Collection entries
※ ※ ※

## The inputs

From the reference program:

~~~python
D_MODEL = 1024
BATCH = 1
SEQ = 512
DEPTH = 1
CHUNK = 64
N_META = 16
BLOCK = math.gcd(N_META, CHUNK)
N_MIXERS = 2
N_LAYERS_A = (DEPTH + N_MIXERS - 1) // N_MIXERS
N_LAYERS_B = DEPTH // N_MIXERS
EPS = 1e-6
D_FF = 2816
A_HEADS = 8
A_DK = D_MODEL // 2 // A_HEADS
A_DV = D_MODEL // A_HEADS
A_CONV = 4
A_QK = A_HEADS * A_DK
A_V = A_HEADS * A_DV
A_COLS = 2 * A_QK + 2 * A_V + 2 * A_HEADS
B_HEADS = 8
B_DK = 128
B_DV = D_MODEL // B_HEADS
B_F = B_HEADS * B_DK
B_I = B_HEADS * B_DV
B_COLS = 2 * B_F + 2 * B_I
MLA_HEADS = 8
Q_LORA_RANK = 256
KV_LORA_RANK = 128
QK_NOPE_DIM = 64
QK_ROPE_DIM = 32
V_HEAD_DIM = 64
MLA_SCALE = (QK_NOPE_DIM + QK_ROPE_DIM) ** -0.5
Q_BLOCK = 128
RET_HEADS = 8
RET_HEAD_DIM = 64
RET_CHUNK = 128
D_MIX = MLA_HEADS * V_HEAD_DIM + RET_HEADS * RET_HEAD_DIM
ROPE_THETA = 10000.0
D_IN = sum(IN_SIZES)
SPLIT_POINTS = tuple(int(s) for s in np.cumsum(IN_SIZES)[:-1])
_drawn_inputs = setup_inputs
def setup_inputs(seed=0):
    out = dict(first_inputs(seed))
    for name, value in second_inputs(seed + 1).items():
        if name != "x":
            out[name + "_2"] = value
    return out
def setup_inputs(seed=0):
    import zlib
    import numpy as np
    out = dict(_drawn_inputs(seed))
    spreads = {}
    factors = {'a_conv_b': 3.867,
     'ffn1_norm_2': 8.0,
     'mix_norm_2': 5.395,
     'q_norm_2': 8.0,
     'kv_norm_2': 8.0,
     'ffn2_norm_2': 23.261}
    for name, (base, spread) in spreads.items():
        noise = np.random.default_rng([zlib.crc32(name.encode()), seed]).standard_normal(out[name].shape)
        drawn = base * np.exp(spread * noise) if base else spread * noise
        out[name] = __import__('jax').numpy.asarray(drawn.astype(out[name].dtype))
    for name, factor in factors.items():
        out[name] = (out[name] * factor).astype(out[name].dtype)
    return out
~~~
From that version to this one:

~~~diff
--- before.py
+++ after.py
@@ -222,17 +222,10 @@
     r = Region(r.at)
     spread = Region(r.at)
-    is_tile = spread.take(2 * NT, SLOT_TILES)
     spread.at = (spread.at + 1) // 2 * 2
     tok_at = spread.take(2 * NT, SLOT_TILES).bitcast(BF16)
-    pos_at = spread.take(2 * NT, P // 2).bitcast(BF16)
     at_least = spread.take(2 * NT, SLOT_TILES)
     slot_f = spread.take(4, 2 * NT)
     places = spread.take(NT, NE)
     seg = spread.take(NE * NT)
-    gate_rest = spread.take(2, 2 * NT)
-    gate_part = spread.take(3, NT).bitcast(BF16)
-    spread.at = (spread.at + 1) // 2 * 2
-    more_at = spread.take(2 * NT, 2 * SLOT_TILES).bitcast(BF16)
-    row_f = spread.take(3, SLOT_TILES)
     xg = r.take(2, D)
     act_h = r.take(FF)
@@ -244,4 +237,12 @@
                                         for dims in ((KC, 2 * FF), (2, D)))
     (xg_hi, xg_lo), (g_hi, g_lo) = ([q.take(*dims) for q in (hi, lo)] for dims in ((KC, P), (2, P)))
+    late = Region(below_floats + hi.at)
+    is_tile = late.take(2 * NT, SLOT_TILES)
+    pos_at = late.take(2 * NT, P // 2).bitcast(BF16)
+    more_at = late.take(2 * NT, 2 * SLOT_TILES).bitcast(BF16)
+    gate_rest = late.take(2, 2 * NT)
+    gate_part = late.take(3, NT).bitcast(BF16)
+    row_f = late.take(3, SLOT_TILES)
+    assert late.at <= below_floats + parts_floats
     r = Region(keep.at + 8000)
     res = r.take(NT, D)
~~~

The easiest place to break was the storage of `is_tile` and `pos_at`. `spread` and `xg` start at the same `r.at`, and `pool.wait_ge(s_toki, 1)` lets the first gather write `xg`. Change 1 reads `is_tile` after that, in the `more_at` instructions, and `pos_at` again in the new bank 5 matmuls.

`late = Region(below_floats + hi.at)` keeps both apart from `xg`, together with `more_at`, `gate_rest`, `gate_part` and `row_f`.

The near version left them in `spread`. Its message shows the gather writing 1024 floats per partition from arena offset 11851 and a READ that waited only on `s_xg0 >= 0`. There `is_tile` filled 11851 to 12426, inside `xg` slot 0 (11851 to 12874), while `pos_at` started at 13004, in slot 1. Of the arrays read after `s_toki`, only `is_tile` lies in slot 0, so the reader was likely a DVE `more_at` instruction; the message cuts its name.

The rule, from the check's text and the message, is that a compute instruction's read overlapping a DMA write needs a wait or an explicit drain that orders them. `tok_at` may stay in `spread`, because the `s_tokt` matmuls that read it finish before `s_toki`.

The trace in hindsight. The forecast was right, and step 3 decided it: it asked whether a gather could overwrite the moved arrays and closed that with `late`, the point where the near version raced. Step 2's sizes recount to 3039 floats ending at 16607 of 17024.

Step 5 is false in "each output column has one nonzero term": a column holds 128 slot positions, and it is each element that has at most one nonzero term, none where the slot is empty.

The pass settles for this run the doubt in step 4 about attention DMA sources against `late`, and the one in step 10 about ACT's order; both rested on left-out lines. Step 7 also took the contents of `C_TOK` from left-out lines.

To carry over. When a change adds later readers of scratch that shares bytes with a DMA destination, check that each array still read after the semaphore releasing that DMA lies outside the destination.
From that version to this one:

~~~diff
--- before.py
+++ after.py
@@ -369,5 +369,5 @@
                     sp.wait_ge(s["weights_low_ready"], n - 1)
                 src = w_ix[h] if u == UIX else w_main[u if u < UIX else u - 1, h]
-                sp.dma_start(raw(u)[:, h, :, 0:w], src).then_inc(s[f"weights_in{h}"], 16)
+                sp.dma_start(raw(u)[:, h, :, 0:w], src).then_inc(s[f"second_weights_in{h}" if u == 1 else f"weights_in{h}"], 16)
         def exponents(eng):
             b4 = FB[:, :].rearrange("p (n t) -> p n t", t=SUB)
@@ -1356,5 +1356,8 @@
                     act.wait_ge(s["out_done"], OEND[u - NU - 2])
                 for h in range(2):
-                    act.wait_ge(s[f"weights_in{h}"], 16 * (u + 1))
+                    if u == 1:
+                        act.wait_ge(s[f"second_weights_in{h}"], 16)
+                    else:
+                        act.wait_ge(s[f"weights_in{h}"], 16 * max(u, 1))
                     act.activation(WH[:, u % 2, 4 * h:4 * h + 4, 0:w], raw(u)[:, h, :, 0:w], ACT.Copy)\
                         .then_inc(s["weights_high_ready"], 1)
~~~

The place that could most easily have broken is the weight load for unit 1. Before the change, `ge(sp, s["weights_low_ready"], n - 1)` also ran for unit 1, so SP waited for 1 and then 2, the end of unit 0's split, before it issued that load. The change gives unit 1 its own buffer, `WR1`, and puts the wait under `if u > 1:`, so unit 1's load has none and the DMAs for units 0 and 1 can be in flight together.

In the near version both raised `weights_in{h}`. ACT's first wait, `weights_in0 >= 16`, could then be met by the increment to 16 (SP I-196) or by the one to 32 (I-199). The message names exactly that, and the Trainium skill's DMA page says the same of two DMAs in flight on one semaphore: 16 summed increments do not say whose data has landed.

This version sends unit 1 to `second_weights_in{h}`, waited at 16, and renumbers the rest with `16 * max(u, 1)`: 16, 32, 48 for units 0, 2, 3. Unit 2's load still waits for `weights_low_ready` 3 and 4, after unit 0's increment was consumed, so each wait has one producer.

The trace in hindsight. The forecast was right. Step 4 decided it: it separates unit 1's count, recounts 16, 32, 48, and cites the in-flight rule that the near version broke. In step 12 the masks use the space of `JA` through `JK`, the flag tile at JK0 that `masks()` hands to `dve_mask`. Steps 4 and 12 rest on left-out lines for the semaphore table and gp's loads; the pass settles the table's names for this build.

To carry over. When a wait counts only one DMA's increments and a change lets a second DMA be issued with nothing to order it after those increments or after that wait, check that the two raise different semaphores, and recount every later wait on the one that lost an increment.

※ ※ ※

• [WHAT IS NEEDED]
All lines from the top of the data through the line containing "RET_HEAD_DIM = 64" need to be retyped exactly, and nothing more.

• [YOUR RESPONSE]
## The inputs

From the reference program:

~~~python
D_MODEL = 1024
BATCH = 1
SEQ = 512
DEPTH = 1
CHUNK = 64
N_META = 16
BLOCK = math.gcd(N_META, CHUNK)
N_MIXERS = 2
N_LAYERS_A = (DEPTH + N_MIXERS - 1) // N_MIXERS
N_LAYERS_B = DEPTH // N_MIXERS
EPS = 1e-6
D_FF = 2816
A_HEADS = 8
A_DK = D_MODEL // 2 // A_HEADS
A_DV = D_MODEL // A_HEADS
A_CONV = 4
A_QK = A_HEADS * A_DK
A_V = A_HEADS * A_DV
A_COLS = 2 * A_QK + 2 * A_V + 2 * A_HEADS
B_HEADS = 8
B_DK = 128
B_DV = D_MODEL // B_HEADS
B_F = B_HEADS * B_DK
B_I = B_HEADS * B_DV
B_COLS = 2 * B_F + 2 * B_I
MLA_HEADS = 8
Q_LORA_RANK = 256
KV_LORA_RANK = 128
QK_NOPE_DIM = 64
QK_ROPE_DIM = 32
V_HEAD_DIM = 64
MLA_SCALE = (QK_NOPE_DIM + QK_ROPE_DIM) ** -0.5
Q_BLOCK = 128
RET_HEADS = 8
RET_HEAD_DIM = 64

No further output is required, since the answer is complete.